Please restate, word for word, the lines below that begin at the one with "3. Driver, first" and end at the one with "4. Question: PREP". Leave out all other lines.

━━ Records to process ━━

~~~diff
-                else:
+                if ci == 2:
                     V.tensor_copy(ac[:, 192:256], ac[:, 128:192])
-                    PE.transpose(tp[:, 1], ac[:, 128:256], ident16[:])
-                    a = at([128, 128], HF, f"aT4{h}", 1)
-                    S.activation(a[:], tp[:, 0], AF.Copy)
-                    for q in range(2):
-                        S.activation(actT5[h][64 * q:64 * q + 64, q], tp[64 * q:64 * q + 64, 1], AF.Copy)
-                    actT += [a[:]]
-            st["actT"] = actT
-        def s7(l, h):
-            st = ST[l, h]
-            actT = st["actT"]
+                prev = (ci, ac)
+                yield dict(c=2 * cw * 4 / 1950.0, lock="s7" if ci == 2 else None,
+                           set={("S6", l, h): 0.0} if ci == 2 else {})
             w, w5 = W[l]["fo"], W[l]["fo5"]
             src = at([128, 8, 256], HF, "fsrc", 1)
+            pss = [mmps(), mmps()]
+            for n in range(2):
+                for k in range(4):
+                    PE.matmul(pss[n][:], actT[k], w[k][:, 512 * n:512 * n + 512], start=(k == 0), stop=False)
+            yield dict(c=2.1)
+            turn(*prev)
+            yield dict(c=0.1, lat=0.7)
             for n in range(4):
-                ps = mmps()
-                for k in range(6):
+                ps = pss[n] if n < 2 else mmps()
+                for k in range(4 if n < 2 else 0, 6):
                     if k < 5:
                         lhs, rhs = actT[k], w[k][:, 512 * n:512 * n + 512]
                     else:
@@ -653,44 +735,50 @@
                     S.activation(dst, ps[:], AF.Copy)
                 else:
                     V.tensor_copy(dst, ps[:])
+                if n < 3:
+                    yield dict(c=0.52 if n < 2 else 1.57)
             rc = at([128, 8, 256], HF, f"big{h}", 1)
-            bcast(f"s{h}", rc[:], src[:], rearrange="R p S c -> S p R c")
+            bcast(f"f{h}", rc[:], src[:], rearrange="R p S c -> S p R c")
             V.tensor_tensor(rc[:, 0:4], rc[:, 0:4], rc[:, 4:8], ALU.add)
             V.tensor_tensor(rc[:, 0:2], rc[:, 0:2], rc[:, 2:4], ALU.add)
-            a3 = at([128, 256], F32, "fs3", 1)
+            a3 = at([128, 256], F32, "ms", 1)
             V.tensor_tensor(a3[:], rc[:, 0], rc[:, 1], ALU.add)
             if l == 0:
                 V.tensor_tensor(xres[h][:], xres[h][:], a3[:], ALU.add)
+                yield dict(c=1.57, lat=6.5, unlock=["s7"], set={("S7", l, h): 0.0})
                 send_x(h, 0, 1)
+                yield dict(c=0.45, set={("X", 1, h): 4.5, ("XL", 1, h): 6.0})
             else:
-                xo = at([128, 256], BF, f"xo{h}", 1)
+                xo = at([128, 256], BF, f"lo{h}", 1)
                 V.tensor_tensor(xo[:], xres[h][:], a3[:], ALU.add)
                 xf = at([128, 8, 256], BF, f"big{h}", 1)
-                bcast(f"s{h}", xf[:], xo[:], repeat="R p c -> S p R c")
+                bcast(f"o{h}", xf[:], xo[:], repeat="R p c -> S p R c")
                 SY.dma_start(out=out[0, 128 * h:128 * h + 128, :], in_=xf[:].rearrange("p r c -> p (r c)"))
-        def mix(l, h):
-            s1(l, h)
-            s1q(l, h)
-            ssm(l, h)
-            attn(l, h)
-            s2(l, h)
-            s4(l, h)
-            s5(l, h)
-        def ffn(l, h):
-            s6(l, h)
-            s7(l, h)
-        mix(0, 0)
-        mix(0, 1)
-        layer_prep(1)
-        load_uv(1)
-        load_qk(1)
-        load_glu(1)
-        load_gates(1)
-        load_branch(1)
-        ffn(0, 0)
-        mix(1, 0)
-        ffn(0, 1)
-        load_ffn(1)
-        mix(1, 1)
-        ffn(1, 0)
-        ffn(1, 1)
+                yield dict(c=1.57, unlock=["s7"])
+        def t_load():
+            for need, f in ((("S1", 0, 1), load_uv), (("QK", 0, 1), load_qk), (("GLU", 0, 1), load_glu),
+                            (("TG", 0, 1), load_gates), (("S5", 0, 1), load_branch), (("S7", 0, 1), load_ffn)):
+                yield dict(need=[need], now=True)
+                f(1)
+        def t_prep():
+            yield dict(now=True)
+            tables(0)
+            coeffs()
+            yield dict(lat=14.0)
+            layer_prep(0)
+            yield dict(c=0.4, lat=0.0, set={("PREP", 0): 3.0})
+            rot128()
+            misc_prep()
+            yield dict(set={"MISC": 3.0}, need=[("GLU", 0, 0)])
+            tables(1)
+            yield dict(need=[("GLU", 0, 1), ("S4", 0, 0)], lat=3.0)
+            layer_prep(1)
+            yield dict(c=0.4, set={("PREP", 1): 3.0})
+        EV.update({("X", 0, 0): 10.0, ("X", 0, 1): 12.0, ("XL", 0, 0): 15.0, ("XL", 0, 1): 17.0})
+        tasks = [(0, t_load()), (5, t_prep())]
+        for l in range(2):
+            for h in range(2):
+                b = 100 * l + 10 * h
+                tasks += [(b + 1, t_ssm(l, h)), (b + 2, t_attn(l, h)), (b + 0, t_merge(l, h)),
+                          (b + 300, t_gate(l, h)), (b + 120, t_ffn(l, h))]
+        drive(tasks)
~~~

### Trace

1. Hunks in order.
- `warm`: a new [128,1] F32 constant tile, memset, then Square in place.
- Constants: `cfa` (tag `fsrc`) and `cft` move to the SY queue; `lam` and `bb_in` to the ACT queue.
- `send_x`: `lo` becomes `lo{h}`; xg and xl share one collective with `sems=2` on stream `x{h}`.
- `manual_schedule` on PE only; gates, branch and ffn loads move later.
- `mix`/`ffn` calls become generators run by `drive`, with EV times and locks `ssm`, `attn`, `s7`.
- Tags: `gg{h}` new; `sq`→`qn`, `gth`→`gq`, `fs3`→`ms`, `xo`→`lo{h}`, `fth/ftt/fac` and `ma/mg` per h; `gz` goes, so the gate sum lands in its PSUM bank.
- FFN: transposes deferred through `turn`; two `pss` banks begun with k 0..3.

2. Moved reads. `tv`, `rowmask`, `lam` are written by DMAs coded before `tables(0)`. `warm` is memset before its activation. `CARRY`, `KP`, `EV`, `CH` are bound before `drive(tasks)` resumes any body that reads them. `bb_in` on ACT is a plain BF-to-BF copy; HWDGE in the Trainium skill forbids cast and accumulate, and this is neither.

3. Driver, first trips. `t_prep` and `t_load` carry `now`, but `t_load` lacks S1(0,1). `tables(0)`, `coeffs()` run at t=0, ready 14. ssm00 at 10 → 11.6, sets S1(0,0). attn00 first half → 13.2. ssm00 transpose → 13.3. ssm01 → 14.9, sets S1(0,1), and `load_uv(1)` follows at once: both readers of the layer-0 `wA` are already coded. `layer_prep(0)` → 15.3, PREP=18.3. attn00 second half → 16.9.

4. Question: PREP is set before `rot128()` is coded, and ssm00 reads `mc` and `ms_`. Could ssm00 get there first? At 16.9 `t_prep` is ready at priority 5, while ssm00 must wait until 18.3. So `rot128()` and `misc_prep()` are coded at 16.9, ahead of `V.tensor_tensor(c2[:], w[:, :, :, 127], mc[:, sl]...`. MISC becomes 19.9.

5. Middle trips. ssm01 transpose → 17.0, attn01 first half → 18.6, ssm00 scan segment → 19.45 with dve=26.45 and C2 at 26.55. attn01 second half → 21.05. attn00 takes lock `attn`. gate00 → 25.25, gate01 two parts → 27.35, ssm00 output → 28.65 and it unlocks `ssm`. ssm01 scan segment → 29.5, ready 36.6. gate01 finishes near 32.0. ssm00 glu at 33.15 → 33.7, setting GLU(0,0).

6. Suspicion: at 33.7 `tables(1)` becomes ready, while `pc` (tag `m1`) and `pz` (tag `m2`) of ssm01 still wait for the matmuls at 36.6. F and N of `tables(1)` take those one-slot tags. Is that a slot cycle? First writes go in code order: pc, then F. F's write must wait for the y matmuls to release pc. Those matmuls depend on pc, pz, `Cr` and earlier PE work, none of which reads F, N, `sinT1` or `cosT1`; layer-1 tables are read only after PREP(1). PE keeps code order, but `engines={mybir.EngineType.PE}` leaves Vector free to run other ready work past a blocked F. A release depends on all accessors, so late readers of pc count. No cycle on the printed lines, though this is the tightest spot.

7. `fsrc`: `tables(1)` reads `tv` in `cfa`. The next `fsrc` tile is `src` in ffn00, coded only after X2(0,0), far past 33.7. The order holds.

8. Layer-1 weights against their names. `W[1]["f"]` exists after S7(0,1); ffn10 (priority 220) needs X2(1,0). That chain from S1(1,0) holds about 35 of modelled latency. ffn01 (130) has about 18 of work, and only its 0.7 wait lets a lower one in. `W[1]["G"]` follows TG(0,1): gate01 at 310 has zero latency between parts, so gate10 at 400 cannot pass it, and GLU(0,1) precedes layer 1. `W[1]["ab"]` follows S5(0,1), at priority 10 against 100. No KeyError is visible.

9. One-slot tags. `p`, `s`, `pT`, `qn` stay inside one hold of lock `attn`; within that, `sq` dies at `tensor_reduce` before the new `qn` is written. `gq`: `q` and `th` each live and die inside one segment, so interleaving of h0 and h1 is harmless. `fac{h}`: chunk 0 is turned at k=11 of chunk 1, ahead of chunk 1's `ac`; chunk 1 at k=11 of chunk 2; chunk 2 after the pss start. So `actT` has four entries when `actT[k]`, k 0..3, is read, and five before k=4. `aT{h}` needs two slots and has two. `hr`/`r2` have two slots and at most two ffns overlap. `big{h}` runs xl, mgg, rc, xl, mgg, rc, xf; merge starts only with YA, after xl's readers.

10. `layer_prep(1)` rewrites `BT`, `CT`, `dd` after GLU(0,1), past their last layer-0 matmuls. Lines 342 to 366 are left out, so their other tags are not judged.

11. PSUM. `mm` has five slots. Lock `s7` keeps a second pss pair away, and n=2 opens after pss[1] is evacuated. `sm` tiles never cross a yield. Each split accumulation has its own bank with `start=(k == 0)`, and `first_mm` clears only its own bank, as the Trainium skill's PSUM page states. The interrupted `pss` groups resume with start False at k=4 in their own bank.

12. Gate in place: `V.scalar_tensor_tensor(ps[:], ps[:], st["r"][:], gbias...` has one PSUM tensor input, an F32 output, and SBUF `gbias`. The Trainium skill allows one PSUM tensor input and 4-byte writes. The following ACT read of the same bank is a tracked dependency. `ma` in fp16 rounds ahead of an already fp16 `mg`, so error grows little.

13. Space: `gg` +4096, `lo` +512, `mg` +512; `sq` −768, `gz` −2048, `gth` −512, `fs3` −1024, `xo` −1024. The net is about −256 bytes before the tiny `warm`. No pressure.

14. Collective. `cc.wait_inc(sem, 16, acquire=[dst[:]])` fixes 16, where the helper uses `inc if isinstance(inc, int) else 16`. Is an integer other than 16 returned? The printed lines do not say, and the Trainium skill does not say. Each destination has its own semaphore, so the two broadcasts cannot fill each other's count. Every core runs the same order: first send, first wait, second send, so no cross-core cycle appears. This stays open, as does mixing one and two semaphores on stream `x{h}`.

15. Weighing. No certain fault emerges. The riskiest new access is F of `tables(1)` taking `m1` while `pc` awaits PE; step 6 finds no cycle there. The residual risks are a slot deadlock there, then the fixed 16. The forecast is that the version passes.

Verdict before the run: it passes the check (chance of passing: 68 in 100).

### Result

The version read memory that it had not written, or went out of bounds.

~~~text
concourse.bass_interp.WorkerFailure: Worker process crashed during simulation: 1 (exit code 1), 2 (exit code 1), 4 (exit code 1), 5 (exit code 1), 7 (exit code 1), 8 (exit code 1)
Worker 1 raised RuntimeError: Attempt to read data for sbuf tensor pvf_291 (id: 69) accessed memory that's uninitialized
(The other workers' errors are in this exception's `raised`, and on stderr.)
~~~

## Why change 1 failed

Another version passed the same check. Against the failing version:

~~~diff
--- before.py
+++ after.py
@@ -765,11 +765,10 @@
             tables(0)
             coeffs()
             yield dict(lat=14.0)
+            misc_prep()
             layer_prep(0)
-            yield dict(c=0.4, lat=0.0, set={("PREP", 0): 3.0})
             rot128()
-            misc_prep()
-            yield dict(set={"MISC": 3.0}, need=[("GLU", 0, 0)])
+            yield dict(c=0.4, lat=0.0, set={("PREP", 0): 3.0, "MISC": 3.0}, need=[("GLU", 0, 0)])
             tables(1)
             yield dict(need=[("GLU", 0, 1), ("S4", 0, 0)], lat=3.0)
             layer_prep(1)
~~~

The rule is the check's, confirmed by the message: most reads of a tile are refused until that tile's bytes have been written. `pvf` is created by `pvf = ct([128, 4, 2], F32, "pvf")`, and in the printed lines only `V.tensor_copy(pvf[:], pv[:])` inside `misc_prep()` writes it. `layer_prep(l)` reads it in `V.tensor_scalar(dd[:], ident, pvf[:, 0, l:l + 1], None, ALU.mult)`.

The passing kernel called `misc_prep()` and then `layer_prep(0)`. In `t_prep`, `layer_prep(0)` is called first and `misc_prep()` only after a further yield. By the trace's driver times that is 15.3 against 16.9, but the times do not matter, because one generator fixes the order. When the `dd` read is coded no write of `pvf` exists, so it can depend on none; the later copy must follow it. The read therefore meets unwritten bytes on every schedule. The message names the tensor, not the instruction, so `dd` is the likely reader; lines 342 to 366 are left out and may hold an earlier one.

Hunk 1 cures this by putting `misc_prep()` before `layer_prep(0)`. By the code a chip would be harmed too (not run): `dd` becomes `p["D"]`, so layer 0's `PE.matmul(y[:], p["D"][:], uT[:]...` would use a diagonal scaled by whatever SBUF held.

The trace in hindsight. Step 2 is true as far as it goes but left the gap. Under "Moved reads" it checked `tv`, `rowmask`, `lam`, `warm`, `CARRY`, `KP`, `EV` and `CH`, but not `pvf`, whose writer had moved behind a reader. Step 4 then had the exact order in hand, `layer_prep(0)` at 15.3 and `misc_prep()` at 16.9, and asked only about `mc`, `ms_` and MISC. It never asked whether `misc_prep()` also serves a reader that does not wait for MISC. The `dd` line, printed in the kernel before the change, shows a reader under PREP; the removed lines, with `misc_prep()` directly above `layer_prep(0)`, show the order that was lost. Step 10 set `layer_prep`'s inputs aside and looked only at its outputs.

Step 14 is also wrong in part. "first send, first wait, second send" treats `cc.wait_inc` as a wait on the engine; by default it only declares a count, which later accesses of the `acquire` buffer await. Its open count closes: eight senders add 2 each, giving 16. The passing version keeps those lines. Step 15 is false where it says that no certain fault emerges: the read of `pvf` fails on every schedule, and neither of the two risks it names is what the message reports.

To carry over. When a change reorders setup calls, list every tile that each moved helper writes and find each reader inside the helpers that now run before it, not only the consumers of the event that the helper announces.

━━━

Exercise output
3. Driver, first trips. `t_prep` and `t_load` carry `now`, but `t_load` lacks S1(0,1). `tables(0)`, `coeffs()` run at t=0, ready 14. ssm00 at 10 → 11.6, sets S1(0,0). attn00 first half → 13.2. ssm00 transpose → 13.3. ssm01 → 14.9, sets S1(0,1), and `load_uv(1)` follows at once: both readers of the layer-0 `wA` are already coded. `layer_prep(0)` → 15.3, PREP=18.3. attn00 second half → 16.9.

4. Question: PREP is set before `rot128()` is coded, and ssm00 reads `mc` and `ms_`. Could ssm00 get there first? At 16.9 `t_prep` is ready at priority 5, while ssm00 must wait until 18.3. So `rot128()` and `misc_prep()` are coded at 16.9, ahead of `V.tensor_tensor(c2[:], w[:, :, :, 127], mc[:, sl]...`. MISC becomes 19.9.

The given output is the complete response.